### Work to be completed
Keeping every character as it is, transcribe the entries below.

### Data extracted from a collection
============================================================

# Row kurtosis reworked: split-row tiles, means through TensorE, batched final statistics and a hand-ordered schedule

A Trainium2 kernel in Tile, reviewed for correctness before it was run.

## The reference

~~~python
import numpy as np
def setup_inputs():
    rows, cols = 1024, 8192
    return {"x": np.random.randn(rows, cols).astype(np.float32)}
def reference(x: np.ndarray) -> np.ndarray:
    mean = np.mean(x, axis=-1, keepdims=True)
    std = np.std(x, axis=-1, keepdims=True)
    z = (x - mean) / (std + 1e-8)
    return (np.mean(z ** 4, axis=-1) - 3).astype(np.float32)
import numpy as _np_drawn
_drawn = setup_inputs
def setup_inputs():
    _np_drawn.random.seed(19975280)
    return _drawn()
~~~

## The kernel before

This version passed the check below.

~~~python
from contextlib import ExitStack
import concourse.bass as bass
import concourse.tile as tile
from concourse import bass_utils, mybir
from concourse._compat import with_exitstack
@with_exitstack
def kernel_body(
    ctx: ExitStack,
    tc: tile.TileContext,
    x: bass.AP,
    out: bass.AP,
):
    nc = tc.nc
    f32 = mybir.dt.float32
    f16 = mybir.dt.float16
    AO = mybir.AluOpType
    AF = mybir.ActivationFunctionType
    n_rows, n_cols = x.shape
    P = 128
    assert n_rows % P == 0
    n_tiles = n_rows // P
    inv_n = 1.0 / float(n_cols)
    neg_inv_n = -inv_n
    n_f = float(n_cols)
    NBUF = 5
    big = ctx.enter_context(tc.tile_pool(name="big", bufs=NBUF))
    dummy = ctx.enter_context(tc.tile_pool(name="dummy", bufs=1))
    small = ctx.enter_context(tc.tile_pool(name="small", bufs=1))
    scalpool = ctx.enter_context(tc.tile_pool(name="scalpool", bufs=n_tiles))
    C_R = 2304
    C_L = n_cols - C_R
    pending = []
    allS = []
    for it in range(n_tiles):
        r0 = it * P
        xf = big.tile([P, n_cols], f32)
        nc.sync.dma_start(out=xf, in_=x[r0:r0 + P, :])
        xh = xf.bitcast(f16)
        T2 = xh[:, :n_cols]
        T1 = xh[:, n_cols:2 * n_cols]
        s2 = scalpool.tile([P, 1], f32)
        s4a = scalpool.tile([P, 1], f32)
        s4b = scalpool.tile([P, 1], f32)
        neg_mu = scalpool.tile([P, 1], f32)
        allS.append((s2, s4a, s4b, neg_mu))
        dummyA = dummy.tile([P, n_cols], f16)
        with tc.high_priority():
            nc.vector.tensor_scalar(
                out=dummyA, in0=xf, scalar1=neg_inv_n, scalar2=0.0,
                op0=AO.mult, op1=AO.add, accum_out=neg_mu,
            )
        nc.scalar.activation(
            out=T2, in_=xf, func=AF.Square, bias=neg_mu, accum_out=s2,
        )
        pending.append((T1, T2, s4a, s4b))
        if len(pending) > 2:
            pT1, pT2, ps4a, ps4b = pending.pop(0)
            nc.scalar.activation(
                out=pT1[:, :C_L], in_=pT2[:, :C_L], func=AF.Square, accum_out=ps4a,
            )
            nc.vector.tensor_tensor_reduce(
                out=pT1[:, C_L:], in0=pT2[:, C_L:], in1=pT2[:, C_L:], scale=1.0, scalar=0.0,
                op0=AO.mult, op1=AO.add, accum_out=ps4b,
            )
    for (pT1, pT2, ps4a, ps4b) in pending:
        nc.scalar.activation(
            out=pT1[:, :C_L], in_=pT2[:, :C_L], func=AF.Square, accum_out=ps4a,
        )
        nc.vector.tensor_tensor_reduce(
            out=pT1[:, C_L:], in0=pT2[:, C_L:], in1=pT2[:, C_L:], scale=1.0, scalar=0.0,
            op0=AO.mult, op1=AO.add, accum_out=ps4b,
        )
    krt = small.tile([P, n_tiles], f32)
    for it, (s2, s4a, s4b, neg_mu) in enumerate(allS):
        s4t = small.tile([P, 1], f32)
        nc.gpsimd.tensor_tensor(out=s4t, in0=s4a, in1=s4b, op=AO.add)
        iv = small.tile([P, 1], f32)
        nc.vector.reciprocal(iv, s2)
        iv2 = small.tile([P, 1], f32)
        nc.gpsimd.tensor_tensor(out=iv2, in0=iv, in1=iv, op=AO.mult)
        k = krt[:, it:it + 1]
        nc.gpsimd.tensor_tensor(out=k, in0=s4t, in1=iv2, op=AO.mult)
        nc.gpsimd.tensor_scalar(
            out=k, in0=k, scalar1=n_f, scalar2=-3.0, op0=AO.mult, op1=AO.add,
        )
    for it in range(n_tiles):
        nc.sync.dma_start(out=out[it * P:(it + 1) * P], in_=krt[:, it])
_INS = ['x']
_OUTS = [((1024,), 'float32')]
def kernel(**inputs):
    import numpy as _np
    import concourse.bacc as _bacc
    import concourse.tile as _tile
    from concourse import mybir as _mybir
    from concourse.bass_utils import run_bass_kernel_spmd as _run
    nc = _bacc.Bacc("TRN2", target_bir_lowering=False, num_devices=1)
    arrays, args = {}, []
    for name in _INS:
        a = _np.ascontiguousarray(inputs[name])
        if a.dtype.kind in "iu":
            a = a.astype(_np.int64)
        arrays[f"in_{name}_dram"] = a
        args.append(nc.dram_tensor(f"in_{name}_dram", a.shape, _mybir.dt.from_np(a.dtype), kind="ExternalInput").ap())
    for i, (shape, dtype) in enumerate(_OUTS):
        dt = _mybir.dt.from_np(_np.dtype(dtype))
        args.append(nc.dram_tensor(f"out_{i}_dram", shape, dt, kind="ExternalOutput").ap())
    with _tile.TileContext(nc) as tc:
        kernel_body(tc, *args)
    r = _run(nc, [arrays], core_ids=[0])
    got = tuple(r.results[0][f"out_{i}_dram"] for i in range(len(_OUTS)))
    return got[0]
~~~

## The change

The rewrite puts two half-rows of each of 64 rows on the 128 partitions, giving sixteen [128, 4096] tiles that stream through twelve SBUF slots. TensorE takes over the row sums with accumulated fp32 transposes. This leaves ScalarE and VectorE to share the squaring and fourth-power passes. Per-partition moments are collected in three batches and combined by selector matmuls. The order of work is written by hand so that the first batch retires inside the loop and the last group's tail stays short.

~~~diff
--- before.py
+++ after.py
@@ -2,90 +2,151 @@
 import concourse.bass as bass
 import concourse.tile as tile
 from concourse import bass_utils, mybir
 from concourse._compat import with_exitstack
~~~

============================================================

### Output of the exercise
# Row kurtosis reworked: split-row tiles, means through TensorE, batched final statistics and a hand-ordered schedule

A Trainium2 kernel in Tile, reviewed for correctness before it was run.

## The reference

~~~python
import numpy as np
def setup_inputs():
    rows, cols = 1024, 8192
    return {"x": np.random.randn(rows, cols).astype(np.float32)}
def reference(x: np.ndarray) -> np.ndarray:
    mean = np.mean(x, axis=-1, keepdims=True)
    std = np.std(x, axis=-1, keepdims=True)
    z = (x - mean) / (std + 1e-8)
    return (np.mean(z ** 4, axis=-1) - 3).astype(np.float32)
import numpy as _np_drawn
_drawn = setup_inputs
def setup_inputs():
    _np_drawn.random.seed(19975280)
    return _drawn()
~~~

## The kernel before

This version passed the check below.

~~~python
from contextlib import ExitStack
import concourse.bass as bass
import concourse.tile as tile
from concourse import bass_utils, mybir
from concourse._compat import with_exitstack
@with_exitstack
def kernel_body(
    ctx: ExitStack,
    tc: tile.TileContext,
    x: bass.AP,
    out: bass.AP,
):
    nc = tc.nc
    f32 = mybir.dt.float32
    f16 = mybir.dt.float16
    AO = mybir.AluOpType
    AF = mybir.ActivationFunctionType
    n_rows, n_cols = x.shape
    P = 128
    assert n_rows % P == 0
    n_tiles = n_rows // P
    inv_n = 1.0 / float(n_cols)
    neg_inv_n = -inv_n
    n_f = float(n_cols)
    NBUF = 5
    big = ctx.enter_context(tc.tile_pool(name="big", bufs=NBUF))
    dummy = ctx.enter_context(tc.tile_pool(name="dummy", bufs=1))
    small = ctx.enter_context(tc.tile_pool(name="small", bufs=1))
    scalpool = ctx.enter_context(tc.tile_pool(name="scalpool", bufs=n_tiles))
    C_R = 2304
    C_L = n_cols - C_R
    pending = []
    allS = []
    for it in range(n_tiles):
        r0 = it * P
        xf = big.tile([P, n_cols], f32)
        nc.sync.dma_start(out=xf, in_=x[r0:r0 + P, :])
        xh = xf.bitcast(f16)
        T2 = xh[:, :n_cols]
        T1 = xh[:, n_cols:2 * n_cols]
        s2 = scalpool.tile([P, 1], f32)
        s4a = scalpool.tile([P, 1], f32)
        s4b = scalpool.tile([P, 1], f32)
        neg_mu = scalpool.tile([P, 1], f32)
        allS.append((s2, s4a, s4b, neg_mu))
        dummyA = dummy.tile([P, n_cols], f16)
        with tc.high_priority():
            nc.vector.tensor_scalar(
                out=dummyA, in0=xf, scalar1=neg_inv_n, scalar2=0.0,
                op0=AO.mult, op1=AO.add, accum_out=neg_mu,
            )
        nc.scalar.activation(
            out=T2, in_=xf, func=AF.Square, bias=neg_mu, accum_out=s2,
        )
        pending.append((T1, T2, s4a, s4b))
        if len(pending) > 2:
            pT1, pT2, ps4a, ps4b = pending.pop(0)
            nc.scalar.activation(
                out=pT1[:, :C_L], in_=pT2[:, :C_L], func=AF.Square, accum_out=ps4a,
            )
            nc.vector.tensor_tensor_reduce(
                out=pT1[:, C_L:], in0=pT2[:, C_L:], in1=pT2[:, C_L:], scale=1.0, scalar=0.0,
                op0=AO.mult, op1=AO.add, accum_out=ps4b,
            )
    for (pT1, pT2, ps4a, ps4b) in pending:
        nc.scalar.activation(
            out=pT1[:, :C_L], in_=pT2[:, :C_L], func=AF.Square, accum_out=ps4a,
        )
        nc.vector.tensor_tensor_reduce(
            out=pT1[:, C_L:], in0=pT2[:, C_L:], in1=pT2[:, C_L:], scale=1.0, scalar=0.0,
            op0=AO.mult, op1=AO.add, accum_out=ps4b,
        )
    krt = small.tile([P, n_tiles], f32)
    for it, (s2, s4a, s4b, neg_mu) in enumerate(allS):
        s4t = small.tile([P, 1], f32)
        nc.gpsimd.tensor_tensor(out=s4t, in0=s4a, in1=s4b, op=AO.add)
        iv = small.tile([P, 1], f32)
        nc.vector.reciprocal(iv, s2)
        iv2 = small.tile([P, 1], f32)
        nc.gpsimd.tensor_tensor(out=iv2, in0=iv, in1=iv, op=AO.mult)
        k = krt[:, it:it + 1]
        nc.gpsimd.tensor_tensor(out=k, in0=s4t, in1=iv2, op=AO.mult)
        nc.gpsimd.tensor_scalar(
            out=k, in0=k, scalar1=n_f, scalar2=-3.0, op0=AO.mult, op1=AO.add,
        )
    for it in range(n_tiles):
        nc.sync.dma_start(out=out[it * P:(it + 1) * P], in_=krt[:, it])
_INS = ['x']
_OUTS = [((1024,), 'float32')]
def kernel(**inputs):
    import numpy as _np
    import concourse.bacc as _bacc
    import concourse.tile as _tile
    from concourse import mybir as _mybir
    from concourse.bass_utils import run_bass_kernel_spmd as _run
    nc = _bacc.Bacc("TRN2", target_bir_lowering=False, num_devices=1)
    arrays, args = {}, []
    for name in _INS:
        a = _np.ascontiguousarray(inputs[name])
        if a.dtype.kind in "iu":
            a = a.astype(_np.int64)
        arrays[f"in_{name}_dram"] = a
        args.append(nc.dram_tensor(f"in_{name}_dram", a.shape, _mybir.dt.from_np(a.dtype), kind="ExternalInput").ap())
    for i, (shape, dtype) in enumerate(_OUTS):
        dt = _mybir.dt.from_np(_np.dtype(dtype))
        args.append(nc.dram_tensor(f"out_{i}_dram", shape, dt, kind="ExternalOutput").ap())
    with _tile.TileContext(nc) as tc:
        kernel_body(tc, *args)
    r = _run(nc, [arrays], core_ids=[0])
    got = tuple(r.results[0][f"out_{i}_dram"] for i in range(len(_OUTS)))
    return got[0]
~~~

## The change

The rewrite puts two half-rows of each of 64 rows on the 128 partitions, giving sixteen [128, 4096] tiles that stream through twelve SBUF slots. TensorE takes over the row sums with accumulated fp32 transposes. This leaves ScalarE and VectorE to share the squaring and fourth-power passes. Per-partition moments are collected in three batches and combined by selector matmuls. The order of work is written by hand so that the first batch retires inside the loop and the last group's tail stays short.

~~~diff
--- before.py
+++ after.py
@@ -2,90 +2,151 @@
 import concourse.bass as bass
 import concourse.tile as tile
 from concourse import bass_utils, mybir
 from concourse._compat import with_exitstack
~~~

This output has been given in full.